Start of Given information

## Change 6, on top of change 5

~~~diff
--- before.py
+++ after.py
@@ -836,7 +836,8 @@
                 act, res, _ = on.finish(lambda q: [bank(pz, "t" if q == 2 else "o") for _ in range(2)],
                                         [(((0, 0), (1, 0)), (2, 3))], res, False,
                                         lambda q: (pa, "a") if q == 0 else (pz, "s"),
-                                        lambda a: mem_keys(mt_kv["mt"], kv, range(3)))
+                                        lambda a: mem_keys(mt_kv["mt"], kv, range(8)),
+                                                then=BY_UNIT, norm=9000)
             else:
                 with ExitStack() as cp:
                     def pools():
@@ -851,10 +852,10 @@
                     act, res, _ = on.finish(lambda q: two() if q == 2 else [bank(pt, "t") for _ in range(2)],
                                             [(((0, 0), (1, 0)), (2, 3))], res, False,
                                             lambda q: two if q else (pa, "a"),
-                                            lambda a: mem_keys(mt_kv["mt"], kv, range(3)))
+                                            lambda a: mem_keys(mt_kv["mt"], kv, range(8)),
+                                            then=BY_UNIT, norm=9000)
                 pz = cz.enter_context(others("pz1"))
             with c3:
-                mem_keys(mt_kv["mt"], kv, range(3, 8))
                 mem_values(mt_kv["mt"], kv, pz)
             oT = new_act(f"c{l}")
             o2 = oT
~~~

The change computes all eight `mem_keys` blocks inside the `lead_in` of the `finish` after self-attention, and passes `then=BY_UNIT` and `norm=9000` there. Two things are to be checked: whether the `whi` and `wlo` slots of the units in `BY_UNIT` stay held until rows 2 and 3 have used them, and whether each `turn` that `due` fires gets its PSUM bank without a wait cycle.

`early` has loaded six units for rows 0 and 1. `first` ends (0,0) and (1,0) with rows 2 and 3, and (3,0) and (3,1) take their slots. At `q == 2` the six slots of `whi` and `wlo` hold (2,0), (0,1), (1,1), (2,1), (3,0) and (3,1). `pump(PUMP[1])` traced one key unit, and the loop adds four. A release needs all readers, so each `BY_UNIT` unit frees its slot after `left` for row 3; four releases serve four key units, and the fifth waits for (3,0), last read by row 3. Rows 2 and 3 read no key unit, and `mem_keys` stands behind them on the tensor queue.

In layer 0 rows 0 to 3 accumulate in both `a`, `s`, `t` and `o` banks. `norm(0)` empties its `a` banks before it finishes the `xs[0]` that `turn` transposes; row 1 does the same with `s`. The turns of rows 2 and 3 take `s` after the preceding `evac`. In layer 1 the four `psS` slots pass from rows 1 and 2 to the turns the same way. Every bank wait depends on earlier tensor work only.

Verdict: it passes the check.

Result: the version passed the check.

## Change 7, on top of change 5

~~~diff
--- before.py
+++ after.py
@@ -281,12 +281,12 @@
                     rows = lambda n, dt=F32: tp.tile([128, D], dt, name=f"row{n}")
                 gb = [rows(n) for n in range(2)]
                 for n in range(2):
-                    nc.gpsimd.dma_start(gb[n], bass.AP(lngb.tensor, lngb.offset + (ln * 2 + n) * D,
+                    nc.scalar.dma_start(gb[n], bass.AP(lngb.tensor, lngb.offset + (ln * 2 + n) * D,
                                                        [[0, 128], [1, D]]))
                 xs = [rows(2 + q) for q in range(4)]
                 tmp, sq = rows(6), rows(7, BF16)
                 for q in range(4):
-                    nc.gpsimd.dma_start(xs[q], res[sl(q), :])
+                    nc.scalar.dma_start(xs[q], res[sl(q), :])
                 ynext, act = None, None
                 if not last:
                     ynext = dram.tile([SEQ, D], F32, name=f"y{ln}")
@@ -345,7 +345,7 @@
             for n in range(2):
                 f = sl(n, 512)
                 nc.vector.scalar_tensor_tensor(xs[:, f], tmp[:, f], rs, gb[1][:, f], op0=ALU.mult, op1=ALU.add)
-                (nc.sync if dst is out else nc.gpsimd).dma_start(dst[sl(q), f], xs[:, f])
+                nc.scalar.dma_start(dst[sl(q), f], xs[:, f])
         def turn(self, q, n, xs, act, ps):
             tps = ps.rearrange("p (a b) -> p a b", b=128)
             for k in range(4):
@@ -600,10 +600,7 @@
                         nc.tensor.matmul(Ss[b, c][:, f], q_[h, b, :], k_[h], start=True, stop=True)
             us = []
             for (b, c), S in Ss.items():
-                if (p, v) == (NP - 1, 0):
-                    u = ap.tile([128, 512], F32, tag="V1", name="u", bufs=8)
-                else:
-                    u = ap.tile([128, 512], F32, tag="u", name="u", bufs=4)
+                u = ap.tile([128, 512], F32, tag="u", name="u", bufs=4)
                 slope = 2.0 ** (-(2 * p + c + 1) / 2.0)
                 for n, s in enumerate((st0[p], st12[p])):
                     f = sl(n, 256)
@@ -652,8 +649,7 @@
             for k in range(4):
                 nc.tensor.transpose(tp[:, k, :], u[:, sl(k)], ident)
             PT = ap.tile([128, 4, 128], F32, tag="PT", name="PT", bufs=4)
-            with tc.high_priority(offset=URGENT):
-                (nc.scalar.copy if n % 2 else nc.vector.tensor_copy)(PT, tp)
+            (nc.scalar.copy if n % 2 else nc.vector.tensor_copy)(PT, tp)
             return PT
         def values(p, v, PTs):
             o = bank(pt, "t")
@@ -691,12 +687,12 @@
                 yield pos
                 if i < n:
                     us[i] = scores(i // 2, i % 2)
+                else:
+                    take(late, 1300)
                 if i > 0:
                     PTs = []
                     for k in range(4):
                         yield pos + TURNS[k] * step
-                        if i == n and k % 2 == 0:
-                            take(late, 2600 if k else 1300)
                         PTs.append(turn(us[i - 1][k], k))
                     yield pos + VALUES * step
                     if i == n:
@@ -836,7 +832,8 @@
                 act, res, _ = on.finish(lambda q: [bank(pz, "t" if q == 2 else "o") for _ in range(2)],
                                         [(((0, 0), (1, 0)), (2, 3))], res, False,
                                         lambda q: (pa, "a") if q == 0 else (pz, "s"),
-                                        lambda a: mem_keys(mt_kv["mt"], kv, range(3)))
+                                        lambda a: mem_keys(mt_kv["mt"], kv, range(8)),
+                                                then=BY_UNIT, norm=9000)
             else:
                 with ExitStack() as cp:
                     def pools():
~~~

End of Given information

Report how many lines in the entries hold the string "bank". Nothing but the number is wanted.

6